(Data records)
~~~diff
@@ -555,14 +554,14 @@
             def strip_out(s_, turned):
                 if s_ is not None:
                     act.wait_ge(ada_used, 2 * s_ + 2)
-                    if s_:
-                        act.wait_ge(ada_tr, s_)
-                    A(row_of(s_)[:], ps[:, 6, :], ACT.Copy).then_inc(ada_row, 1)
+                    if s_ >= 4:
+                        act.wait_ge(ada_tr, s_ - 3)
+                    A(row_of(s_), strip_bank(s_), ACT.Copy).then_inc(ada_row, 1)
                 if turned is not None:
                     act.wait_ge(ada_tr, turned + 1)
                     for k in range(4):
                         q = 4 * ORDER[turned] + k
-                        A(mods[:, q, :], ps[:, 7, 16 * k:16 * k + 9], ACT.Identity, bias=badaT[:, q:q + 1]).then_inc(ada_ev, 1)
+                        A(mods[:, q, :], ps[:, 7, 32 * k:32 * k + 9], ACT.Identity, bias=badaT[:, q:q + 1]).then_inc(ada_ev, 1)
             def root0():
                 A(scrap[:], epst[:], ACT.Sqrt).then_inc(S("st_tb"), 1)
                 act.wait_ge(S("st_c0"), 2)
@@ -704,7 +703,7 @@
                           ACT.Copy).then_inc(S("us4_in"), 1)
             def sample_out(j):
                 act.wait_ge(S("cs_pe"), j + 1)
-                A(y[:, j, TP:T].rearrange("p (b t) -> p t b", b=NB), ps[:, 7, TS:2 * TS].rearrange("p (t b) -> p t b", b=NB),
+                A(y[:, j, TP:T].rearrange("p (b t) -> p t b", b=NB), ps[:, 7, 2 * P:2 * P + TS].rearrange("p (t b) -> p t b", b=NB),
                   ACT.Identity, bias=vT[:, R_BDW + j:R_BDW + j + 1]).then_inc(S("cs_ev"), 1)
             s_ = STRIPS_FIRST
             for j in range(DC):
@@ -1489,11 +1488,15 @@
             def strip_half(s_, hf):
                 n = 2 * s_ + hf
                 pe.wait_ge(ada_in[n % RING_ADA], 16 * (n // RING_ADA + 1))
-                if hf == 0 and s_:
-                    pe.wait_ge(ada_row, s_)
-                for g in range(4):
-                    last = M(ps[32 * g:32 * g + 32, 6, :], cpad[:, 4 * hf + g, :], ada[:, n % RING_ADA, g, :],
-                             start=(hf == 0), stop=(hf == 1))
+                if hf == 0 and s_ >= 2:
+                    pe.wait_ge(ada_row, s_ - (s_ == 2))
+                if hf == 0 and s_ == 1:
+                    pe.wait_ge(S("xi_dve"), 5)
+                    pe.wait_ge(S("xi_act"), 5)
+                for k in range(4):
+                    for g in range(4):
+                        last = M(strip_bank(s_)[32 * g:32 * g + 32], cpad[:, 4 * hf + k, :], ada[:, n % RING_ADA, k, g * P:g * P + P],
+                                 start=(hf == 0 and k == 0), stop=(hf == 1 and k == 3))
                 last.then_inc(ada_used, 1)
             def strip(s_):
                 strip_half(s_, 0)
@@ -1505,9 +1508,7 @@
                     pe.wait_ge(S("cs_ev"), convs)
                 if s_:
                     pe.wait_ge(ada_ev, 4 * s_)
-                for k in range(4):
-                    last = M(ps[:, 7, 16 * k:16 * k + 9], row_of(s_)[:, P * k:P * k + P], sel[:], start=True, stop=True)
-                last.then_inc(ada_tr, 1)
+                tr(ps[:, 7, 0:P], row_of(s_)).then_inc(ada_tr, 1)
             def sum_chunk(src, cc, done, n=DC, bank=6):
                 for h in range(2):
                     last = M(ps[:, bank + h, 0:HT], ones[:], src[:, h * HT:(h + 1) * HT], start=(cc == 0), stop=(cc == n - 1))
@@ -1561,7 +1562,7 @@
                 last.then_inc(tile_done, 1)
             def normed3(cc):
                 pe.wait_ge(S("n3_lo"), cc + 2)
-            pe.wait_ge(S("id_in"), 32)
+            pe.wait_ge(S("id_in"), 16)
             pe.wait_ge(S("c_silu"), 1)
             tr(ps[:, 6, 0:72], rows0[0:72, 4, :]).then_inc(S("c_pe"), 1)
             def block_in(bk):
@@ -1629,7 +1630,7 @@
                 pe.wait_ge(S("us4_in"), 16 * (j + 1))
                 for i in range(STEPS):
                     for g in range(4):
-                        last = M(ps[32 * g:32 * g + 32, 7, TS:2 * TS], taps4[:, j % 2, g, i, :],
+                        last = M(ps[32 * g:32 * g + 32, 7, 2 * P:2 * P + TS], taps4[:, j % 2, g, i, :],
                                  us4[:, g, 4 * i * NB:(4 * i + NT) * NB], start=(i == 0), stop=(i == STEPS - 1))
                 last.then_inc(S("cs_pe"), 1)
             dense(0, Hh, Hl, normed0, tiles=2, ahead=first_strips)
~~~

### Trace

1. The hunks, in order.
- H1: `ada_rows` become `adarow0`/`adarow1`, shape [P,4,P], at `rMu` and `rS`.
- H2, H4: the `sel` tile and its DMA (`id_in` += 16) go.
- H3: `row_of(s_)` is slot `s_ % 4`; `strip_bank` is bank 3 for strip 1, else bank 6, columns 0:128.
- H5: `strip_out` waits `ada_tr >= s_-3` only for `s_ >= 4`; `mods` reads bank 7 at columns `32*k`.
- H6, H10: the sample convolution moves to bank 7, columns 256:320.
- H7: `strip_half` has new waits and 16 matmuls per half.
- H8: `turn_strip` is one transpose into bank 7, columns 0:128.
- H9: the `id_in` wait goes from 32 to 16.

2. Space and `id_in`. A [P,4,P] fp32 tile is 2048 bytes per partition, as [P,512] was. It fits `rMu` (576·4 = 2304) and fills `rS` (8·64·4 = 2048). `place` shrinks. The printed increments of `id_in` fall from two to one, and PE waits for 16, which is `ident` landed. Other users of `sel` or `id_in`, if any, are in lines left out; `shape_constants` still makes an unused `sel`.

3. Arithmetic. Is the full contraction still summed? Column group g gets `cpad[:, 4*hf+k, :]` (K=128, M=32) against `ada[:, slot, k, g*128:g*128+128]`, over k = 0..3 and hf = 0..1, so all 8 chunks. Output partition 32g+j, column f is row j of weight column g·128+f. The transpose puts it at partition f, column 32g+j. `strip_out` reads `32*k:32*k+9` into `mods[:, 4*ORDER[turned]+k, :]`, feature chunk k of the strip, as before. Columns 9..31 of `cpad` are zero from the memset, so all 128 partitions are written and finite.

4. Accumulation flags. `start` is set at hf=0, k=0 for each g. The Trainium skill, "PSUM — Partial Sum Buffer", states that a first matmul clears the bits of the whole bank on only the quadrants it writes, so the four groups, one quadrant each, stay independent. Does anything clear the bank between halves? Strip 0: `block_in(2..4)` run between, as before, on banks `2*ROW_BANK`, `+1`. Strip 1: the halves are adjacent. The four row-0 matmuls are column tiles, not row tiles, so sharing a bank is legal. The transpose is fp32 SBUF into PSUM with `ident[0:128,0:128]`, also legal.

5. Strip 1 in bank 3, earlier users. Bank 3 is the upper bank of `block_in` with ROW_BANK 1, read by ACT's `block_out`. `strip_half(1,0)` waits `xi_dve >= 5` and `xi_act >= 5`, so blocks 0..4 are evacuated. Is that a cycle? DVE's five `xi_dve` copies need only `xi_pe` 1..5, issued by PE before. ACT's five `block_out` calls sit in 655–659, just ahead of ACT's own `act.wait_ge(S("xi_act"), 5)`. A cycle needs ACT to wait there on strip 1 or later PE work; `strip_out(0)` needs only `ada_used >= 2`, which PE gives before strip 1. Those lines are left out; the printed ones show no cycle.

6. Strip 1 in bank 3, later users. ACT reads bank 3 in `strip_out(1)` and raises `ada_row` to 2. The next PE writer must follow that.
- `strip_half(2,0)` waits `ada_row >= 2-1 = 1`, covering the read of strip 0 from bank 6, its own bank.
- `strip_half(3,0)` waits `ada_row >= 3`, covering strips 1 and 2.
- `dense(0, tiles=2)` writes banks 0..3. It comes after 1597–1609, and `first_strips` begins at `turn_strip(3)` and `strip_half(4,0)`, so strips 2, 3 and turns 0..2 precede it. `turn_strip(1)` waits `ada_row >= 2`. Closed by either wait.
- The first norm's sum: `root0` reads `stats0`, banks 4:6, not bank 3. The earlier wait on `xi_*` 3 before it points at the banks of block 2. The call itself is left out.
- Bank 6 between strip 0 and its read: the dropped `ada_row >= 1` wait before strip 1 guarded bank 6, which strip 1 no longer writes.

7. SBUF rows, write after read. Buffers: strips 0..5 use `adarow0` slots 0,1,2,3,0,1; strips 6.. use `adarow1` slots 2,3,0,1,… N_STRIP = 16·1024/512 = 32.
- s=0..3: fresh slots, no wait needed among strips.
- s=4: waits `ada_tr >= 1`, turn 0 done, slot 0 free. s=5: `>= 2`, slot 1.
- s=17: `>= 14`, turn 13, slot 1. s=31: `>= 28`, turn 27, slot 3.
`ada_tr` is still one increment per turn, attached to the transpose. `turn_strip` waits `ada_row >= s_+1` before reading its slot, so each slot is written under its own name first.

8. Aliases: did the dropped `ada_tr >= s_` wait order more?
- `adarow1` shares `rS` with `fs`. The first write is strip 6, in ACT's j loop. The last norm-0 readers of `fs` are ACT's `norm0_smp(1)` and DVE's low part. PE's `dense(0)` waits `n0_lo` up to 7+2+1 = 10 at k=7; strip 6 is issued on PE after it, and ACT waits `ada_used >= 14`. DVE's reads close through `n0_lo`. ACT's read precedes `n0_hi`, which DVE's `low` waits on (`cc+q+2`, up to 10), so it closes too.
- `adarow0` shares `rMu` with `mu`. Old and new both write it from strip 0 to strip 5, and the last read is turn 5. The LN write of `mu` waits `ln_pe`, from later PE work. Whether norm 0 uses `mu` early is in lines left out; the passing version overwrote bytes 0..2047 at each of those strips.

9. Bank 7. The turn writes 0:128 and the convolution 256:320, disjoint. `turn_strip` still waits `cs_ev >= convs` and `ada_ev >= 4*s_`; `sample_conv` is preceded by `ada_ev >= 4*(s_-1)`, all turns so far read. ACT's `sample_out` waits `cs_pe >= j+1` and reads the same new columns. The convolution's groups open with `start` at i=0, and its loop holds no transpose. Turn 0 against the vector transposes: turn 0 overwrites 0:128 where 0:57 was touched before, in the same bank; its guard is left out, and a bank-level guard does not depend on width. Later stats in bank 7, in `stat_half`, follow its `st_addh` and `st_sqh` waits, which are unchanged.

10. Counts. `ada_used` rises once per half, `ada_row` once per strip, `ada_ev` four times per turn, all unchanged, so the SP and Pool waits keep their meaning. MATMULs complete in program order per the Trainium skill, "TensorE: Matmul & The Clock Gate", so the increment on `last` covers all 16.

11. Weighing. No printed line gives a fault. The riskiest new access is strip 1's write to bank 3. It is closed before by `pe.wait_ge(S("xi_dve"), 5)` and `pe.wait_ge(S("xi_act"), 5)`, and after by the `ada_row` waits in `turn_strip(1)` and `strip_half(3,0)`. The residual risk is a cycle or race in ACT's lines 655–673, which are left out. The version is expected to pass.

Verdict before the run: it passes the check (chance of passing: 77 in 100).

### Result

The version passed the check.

**WORK INSTRUCTION**
Starting at the line above that holds "reads bank 7" and ending at the line that holds "from 32 to 16.", transcribe each line exactly and include no other lines.

**TASK OUTPUT**
- H5: `strip_out` waits `ada_tr >= s_-3` only for `s_ >= 4`; `mods` reads bank 7 at columns `32*k`.
- H6, H10: the sample convolution moves to bank 7, columns 256:320.
- H7: `strip_half` has new waits and 16 matmuls per half.
- H8: `turn_strip` is one transpose into bank 7, columns 0:128.
- H9: the `id_in` wait goes from 32 to 16.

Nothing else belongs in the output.